[[ SOURCE RECORDS open ]]

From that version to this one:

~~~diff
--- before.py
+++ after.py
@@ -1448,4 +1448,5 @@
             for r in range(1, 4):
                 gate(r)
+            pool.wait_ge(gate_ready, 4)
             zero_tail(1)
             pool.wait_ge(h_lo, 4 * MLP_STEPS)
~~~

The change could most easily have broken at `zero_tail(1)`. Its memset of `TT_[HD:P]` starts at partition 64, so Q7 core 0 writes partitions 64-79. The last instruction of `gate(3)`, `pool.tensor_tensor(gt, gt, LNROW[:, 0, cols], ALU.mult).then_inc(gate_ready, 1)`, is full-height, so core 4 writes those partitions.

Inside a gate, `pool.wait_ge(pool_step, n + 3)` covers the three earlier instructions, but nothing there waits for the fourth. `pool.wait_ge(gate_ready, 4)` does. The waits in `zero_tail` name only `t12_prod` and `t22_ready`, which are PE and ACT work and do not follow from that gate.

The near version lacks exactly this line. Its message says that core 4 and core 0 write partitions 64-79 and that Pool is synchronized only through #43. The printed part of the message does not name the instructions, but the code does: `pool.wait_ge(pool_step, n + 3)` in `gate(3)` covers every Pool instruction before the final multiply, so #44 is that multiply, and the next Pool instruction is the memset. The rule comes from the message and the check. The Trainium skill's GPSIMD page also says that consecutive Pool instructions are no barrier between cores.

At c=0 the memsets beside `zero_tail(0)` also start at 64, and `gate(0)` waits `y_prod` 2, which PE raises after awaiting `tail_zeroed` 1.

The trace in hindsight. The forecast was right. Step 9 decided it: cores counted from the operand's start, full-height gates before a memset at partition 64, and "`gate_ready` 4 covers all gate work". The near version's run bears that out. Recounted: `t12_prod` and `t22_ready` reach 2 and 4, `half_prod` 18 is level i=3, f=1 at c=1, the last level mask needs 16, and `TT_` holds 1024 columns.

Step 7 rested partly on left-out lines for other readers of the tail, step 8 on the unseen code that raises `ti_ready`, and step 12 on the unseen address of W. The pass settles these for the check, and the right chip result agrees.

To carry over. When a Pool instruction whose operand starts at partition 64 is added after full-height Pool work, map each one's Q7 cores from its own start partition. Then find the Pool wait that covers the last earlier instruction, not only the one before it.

[[ SOURCE RECORDS closed ]]

- _WHAT THE TASK ASKS_:
Transcribe the entries exactly.

- _RESULT OF THIS EXERCISE_:
From that version to this one:

~~~diff
--- before.py
+++ after.py
@@ -1448,4 +1448,5 @@
             for r in range(1, 4):
                 gate(r)
+            pool.wait_ge(gate_ready, 4)
             zero_tail(1)
             pool.wait_ge(h_lo, 4 * MLP_STEPS)
~~~

The change could most easily have broken at `zero_tail(1)`. Its memset of `TT_[HD:P]` starts at partition 64, so Q7 core 0 writes partitions 64-79. The last instruction of `gate(3)`, `pool.tensor_tensor(gt, gt, LNROW[:, 0, cols], ALU.mult).then_inc(gate_ready, 1)`, is full-height, so core 4 writes those partitions.

Inside a gate, `pool.wait_ge(pool_step, n + 3)` covers the three earlier instructions, but nothing there waits for the fourth. `pool.wait_ge(gate_ready, 4)` does. The waits in `zero_tail` name only `t12_prod` and `t22_ready`, which are PE and ACT work and do not follow from that gate.

The near version lacks exactly this line. Its message says that core 4 and core 0 write partitions 64-79 and that Pool is synchronized only through #43. The printed part of the message does not name the instructions, but the code does: `pool.wait_ge(pool_step, n + 3)` in `gate(3)` covers every Pool instruction before the final multiply, so #44 is that multiply, and the next Pool instruction is the memset. The rule comes from the message and the check. The Trainium skill's GPSIMD page also says that consecutive Pool instructions are no barrier between cores.

At c=0 the memsets beside `zero_tail(0)` also start at 64, and `gate(0)` waits `y_prod` 2, which PE raises after awaiting `tail_zeroed` 1.

The trace in hindsight. The forecast was right. Step 9 decided it: cores counted from the operand's start, full-height gates before a memset at partition 64, and "`gate_ready` 4 covers all gate work". The near version's run bears that out. Recounted: `t12_prod` and `t22_ready` reach 2 and 4, `half_prod` 18 is level i=3, f=1 at c=1, the last level mask needs 16, and `TT_` holds 1024 columns.

Step 7 rested partly on left-out lines for other readers of the tail, step 8 on the unseen code that raises `ti_ready`, and step 12 on the unseen address of W. The pass settles these for the check, and the right chip result agrees.

To carry over. When a Pool instruction whose operand starts at partition 64 is added after full-height Pool work, map each one's Q7 cores from its own start partition. Then find the Pool wait that covers the last earlier instruction, not only the one before it.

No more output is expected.